§ **INSTRUCTIONS FOR THE TASK**
Reproduce, please, only the lines from the first line below to the line containing "-527,5 +527,5 @@", inclusive.

§ **ENTRIES SHOWN**
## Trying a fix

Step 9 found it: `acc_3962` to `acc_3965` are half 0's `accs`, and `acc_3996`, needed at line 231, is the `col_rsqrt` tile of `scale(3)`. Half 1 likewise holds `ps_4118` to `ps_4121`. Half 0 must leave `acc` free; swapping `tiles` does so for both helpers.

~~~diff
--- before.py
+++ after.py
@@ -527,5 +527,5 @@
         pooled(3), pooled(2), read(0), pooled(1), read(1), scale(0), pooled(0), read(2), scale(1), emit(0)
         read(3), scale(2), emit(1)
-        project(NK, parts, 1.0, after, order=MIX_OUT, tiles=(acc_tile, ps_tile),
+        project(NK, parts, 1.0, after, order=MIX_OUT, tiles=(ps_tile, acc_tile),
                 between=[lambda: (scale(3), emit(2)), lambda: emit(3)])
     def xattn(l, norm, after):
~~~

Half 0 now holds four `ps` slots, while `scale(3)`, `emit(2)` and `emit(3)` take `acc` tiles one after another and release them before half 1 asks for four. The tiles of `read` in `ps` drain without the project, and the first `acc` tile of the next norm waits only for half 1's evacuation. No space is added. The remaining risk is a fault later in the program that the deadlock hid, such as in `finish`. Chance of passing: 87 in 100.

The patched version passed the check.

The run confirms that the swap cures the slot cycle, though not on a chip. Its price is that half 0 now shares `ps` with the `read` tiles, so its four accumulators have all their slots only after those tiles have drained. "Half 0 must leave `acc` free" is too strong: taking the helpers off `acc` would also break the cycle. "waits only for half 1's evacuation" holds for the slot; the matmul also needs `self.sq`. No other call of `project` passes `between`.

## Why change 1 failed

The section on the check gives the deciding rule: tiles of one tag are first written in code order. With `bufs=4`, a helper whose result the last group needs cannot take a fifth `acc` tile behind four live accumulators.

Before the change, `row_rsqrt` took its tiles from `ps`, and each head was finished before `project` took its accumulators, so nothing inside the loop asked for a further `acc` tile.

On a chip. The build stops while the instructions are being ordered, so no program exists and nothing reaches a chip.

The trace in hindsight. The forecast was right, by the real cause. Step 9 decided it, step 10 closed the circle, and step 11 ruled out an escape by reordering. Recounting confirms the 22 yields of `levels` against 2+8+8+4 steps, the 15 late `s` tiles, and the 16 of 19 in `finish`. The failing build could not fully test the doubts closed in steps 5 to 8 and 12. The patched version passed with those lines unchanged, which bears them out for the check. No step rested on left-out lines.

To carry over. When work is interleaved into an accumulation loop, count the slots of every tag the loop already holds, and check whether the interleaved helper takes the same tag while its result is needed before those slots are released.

§ **EXERCISE OUTPUT**
## Trying a fix

Step 9 found it: `acc_3962` to `acc_3965` are half 0's `accs`, and `acc_3996`, needed at line 231, is the `col_rsqrt` tile of `scale(3)`. Half 1 likewise holds `ps_4118` to `ps_4121`. Half 0 must leave `acc` free; swapping `tiles` does so for both helpers.

~~~diff
--- before.py
+++ after.py
@@ -527,5 +527,5 @@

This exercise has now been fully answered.